WHAT YOU NEED TO DO – Restate word for word the lines of the entries below, starting with the line that holds "last = pe.matmul(psY[rows, cols], prev[:, h, :], cs[u" and ending with the line that holds "pe.wait_ge(b_ready, u + 1)", and no others.

RECORDS TO PROCESS –
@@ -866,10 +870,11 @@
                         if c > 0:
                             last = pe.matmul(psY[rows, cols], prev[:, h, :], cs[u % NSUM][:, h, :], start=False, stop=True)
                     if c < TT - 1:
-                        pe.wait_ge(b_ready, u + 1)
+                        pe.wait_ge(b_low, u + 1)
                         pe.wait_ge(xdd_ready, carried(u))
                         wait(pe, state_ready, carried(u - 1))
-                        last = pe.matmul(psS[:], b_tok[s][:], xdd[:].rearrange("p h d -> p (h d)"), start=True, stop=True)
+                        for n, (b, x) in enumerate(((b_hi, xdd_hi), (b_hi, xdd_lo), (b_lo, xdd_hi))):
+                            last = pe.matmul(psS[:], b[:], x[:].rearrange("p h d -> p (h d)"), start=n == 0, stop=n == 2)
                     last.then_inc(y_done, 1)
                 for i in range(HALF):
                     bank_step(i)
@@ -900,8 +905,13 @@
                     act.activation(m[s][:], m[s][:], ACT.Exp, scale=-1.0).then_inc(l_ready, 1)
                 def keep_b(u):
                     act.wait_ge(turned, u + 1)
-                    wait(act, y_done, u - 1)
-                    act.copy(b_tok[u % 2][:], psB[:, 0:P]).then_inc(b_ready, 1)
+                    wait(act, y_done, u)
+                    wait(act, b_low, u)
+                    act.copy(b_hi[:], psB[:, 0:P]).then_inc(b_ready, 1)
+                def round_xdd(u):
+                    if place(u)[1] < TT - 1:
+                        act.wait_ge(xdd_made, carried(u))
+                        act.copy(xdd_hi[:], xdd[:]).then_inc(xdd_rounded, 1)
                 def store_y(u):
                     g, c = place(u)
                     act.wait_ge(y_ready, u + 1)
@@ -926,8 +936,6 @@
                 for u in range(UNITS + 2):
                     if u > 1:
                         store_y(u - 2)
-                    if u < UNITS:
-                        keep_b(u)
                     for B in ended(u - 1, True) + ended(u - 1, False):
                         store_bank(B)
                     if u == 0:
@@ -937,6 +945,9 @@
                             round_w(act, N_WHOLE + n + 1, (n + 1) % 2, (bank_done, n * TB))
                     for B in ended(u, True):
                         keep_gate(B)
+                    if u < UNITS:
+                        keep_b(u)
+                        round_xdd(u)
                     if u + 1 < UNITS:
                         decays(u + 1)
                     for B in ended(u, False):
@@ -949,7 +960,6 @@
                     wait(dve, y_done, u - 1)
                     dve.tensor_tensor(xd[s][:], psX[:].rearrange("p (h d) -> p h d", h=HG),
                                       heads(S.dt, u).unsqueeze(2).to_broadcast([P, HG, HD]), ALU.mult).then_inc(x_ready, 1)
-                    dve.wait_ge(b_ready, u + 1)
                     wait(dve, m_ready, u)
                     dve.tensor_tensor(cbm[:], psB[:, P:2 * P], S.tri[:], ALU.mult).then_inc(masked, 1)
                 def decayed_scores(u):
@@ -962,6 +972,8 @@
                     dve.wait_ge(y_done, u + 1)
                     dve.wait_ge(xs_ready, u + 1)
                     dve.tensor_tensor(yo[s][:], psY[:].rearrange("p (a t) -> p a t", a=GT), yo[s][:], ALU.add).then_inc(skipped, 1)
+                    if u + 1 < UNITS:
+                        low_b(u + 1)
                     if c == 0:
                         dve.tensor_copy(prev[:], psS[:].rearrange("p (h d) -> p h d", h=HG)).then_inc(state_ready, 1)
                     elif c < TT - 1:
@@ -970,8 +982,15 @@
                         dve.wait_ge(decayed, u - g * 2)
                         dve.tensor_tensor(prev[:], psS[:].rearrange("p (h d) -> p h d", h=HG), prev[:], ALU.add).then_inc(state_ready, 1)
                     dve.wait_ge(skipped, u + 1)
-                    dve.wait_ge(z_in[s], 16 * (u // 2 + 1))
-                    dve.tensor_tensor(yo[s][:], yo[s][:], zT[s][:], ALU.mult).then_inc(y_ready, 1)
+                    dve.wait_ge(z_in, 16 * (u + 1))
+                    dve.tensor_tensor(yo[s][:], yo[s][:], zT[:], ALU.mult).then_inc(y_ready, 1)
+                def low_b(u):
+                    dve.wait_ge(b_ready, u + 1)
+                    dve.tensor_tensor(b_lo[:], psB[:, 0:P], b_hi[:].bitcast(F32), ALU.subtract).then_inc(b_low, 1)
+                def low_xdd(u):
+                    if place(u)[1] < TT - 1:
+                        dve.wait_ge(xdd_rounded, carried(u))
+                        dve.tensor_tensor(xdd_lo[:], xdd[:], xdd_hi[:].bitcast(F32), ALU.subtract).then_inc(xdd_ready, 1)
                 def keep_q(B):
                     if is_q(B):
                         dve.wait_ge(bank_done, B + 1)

ANSWER SPACE –
                             last = pe.matmul(psY[rows, cols], prev[:, h, :], cs[u % NSUM][:, h, :], start=False, stop=True)
                     if c < TT - 1:
-                        pe.wait_ge(b_ready, u + 1)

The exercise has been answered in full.